• Work to be completed:
From the entries below, pull out each line where "bitcast" appears.
Segment Start: Information given
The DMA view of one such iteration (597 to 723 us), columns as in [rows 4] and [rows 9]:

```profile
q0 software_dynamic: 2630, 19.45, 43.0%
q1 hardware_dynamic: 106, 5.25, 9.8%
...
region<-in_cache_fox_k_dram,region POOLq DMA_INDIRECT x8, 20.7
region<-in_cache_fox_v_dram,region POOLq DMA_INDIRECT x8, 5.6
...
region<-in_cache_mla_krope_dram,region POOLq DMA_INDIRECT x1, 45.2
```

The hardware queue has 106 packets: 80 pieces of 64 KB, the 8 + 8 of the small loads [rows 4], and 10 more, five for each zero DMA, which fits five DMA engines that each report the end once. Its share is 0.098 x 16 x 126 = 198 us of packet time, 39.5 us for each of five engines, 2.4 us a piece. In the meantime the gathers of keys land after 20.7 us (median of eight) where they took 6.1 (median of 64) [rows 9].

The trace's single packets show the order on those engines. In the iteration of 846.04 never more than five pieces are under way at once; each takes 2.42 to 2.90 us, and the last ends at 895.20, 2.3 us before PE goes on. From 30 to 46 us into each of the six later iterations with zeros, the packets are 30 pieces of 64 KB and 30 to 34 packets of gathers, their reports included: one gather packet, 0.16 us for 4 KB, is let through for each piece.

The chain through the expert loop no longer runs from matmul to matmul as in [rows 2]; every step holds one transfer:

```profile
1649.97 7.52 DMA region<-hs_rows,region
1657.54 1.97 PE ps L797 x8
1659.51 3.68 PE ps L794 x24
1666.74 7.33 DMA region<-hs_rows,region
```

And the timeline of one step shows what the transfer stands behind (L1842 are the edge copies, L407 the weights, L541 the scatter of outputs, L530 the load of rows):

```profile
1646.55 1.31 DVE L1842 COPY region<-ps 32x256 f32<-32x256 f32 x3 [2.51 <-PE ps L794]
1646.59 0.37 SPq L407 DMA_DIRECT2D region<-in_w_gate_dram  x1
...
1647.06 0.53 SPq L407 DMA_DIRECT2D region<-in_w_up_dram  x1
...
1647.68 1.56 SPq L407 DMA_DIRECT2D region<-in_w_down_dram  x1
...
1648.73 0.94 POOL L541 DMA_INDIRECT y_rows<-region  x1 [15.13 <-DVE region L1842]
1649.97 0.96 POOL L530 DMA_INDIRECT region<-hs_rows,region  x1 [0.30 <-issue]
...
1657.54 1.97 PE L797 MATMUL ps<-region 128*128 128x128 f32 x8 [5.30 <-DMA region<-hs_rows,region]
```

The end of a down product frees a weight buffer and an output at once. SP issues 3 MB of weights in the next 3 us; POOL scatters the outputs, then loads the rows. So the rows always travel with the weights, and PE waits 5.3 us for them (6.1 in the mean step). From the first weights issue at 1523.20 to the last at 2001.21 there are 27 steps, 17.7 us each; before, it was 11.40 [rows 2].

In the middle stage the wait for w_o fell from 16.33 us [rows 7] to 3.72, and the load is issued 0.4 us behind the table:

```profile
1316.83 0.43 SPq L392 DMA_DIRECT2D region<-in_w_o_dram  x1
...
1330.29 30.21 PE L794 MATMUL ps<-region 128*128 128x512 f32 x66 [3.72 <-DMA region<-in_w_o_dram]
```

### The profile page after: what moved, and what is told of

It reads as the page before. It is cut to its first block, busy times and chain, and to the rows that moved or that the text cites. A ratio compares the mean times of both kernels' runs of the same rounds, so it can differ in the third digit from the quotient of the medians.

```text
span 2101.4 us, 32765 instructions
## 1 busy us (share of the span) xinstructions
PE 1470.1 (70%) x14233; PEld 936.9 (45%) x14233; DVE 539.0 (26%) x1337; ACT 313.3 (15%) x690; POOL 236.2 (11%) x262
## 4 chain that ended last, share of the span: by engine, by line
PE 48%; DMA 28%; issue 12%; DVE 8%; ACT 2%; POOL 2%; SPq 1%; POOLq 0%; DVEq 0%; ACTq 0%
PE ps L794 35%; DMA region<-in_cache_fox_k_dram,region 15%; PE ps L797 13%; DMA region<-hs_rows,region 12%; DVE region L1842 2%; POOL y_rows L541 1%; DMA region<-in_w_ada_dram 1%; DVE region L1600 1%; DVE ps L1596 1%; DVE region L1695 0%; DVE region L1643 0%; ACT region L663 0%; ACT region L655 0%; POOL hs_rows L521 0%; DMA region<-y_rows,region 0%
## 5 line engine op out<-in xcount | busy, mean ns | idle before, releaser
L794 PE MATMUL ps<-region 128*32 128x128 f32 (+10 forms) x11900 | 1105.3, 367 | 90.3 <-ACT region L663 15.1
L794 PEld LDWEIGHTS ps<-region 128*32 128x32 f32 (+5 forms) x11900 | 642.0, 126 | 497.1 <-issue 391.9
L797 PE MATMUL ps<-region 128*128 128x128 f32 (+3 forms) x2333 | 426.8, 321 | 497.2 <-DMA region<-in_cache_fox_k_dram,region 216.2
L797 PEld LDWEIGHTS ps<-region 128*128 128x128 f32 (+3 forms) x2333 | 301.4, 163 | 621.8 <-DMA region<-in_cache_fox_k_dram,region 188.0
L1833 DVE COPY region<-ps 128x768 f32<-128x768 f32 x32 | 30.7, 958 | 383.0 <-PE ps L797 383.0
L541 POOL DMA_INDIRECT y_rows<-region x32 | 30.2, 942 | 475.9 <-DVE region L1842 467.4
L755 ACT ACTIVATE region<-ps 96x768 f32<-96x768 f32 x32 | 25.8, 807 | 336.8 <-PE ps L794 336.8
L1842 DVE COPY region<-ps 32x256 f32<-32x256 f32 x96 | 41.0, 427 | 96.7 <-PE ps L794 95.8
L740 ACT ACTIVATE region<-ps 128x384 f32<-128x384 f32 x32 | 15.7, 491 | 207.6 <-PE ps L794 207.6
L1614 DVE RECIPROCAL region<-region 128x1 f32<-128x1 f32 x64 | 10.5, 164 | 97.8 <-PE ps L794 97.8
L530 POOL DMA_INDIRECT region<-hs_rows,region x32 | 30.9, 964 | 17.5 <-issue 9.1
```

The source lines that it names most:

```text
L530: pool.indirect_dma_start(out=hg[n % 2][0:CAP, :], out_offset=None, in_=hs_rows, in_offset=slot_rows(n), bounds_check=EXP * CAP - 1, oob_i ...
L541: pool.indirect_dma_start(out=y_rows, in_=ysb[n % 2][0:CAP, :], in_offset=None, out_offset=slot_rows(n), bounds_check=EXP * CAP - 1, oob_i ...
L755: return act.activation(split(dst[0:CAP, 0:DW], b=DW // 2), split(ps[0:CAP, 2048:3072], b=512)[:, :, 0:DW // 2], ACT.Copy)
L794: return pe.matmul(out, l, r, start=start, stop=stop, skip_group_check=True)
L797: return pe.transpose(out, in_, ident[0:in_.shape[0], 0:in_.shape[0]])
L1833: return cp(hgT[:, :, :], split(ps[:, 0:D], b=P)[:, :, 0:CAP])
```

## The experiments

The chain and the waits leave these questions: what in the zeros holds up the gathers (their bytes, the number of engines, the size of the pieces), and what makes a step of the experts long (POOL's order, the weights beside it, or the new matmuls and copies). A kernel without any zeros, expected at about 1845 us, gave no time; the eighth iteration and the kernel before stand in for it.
Segment End: Information given
Segment Start: Information given
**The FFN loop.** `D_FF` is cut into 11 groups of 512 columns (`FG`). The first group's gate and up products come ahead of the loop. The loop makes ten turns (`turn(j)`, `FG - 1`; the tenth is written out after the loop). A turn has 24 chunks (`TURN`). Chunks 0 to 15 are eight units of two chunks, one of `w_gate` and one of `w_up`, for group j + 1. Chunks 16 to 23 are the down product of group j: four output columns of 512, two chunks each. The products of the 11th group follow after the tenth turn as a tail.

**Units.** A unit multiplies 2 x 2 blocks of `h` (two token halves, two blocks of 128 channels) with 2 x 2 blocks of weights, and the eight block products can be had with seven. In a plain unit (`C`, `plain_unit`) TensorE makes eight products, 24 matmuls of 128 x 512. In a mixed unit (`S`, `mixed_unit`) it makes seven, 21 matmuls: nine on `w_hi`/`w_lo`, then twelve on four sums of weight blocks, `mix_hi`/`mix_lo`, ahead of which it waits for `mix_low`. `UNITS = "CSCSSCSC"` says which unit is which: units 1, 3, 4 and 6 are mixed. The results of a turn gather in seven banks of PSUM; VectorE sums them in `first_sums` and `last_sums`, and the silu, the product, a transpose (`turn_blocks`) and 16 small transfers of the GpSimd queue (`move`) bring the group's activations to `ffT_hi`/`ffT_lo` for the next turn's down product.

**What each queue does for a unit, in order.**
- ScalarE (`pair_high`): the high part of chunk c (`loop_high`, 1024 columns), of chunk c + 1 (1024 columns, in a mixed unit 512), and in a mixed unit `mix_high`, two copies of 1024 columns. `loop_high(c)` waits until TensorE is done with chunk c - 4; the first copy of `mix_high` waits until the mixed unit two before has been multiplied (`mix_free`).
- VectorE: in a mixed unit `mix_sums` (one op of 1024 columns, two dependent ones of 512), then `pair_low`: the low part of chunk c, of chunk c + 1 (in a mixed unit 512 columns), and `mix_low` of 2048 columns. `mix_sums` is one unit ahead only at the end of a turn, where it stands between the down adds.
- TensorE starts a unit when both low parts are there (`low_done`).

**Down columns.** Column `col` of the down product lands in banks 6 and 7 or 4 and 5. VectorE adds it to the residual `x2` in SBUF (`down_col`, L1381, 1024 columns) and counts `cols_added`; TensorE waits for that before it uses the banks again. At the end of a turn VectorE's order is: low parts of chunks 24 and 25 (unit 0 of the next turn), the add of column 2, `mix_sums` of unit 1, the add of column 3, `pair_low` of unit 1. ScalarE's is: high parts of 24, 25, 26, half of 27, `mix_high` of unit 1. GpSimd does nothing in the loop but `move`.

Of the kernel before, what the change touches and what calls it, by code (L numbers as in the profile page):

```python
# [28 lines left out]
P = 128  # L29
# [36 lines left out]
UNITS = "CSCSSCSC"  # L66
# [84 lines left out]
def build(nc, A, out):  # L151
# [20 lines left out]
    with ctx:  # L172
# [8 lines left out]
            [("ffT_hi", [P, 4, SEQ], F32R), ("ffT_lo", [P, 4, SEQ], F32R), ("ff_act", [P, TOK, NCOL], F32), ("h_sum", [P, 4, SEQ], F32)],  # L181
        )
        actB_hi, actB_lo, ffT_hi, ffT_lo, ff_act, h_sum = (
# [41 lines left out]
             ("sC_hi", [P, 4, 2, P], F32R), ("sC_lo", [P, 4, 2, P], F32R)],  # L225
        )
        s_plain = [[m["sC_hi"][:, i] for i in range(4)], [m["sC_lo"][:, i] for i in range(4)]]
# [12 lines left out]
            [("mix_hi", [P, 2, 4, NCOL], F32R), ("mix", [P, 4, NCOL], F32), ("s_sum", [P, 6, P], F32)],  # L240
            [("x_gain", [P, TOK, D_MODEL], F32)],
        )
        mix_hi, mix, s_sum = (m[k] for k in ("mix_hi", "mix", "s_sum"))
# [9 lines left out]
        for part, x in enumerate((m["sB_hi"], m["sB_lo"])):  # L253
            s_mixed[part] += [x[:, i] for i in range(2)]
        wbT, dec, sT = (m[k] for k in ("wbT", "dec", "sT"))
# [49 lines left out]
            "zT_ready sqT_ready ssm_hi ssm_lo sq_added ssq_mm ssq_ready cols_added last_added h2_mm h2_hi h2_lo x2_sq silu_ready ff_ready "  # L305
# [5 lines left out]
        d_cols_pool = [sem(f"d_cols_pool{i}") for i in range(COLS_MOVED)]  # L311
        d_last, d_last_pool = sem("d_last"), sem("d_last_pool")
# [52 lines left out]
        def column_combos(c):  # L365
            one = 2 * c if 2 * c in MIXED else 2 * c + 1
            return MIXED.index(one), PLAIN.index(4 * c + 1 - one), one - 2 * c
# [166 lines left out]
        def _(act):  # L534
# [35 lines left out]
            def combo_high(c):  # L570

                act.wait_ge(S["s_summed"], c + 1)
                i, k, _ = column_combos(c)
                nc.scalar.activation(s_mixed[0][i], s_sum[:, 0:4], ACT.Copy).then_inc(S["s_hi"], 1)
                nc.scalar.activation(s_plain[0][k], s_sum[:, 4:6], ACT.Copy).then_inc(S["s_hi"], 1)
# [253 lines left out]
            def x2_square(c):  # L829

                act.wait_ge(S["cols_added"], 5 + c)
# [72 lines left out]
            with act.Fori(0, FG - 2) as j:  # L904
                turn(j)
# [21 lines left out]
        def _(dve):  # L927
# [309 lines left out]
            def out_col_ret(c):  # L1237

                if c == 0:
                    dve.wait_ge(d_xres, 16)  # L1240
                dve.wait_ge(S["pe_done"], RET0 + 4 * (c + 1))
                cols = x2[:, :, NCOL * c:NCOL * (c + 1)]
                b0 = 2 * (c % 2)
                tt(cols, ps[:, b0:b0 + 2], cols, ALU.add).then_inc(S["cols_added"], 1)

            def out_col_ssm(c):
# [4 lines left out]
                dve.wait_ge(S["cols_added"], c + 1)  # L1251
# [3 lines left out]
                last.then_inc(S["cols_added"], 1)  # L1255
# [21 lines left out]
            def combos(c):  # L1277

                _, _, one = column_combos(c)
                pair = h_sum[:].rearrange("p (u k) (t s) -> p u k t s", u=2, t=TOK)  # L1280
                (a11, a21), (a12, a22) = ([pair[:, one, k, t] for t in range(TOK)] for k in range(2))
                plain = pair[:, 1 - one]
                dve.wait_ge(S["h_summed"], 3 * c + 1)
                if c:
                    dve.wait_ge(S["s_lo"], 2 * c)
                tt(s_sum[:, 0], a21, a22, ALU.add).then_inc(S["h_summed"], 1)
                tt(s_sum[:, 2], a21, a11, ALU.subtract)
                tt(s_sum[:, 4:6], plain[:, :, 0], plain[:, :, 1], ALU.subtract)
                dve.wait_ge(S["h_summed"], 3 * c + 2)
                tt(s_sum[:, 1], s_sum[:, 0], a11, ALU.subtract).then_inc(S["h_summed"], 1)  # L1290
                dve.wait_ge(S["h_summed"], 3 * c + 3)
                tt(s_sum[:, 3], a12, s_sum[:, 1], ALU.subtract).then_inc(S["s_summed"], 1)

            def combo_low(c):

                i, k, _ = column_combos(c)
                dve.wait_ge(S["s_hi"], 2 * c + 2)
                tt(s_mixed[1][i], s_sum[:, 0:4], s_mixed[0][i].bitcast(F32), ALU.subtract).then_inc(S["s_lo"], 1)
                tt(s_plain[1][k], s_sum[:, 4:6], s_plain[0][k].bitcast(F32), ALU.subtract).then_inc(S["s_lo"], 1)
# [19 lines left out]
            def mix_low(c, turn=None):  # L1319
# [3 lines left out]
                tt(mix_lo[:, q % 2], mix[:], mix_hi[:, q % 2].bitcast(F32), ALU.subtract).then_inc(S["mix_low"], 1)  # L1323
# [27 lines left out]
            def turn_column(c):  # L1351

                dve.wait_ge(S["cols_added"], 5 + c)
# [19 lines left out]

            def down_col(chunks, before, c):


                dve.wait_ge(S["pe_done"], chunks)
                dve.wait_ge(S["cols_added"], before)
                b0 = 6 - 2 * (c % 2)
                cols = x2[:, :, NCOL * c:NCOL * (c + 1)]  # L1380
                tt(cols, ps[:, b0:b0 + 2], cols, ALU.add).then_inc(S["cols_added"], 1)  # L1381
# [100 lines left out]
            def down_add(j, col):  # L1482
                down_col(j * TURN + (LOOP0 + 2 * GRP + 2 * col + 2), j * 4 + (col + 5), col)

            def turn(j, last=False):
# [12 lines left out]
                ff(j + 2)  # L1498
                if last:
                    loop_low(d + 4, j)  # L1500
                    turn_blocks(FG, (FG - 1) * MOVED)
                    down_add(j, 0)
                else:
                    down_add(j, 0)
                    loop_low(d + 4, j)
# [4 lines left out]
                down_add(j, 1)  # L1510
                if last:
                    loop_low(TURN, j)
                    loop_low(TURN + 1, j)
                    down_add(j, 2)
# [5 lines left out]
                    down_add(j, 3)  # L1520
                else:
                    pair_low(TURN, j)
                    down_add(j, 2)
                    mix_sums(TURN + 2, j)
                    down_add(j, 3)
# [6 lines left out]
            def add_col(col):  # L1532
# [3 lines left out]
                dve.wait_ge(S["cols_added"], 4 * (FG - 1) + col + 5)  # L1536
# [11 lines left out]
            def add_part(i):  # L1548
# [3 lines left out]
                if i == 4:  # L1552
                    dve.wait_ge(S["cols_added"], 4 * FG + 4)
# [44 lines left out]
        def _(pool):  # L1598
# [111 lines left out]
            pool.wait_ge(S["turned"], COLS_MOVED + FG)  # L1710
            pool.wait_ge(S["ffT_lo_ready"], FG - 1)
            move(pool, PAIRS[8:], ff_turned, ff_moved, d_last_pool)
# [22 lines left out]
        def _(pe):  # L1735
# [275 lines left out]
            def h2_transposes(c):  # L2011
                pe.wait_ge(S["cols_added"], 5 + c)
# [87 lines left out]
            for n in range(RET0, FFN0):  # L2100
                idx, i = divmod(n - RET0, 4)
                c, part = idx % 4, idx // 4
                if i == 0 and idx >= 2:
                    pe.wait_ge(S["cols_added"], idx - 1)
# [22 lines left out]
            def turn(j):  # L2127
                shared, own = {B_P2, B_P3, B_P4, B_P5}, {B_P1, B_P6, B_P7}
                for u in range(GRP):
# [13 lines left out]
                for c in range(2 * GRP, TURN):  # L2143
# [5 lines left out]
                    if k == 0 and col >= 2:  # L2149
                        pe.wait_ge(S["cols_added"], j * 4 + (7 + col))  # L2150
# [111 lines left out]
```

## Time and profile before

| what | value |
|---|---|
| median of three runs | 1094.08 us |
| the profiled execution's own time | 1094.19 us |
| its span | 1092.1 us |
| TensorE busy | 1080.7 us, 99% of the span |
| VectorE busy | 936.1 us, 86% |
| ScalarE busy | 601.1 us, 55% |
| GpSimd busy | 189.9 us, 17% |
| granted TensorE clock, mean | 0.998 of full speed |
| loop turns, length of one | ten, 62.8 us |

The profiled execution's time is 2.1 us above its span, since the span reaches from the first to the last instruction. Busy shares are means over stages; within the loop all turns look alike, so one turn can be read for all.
Segment End: Information given
• Response below:
                tt(s_mixed[1][i], s_sum[:, 0:4], s_mixed[0][i].bitcast(F32), ALU.subtract).then_inc(S["s_lo"], 1)
                tt(s_plain[1][k], s_sum[:, 4:6], s_plain[0][k].bitcast(F32), ALU.subtract).then_inc(S["s_lo"], 1)
                tt(mix_lo[:, q % 2], mix[:], mix_hi[:, q % 2].bitcast(F32), ALU.subtract).then_inc(S["mix_low"], 1)  # L1323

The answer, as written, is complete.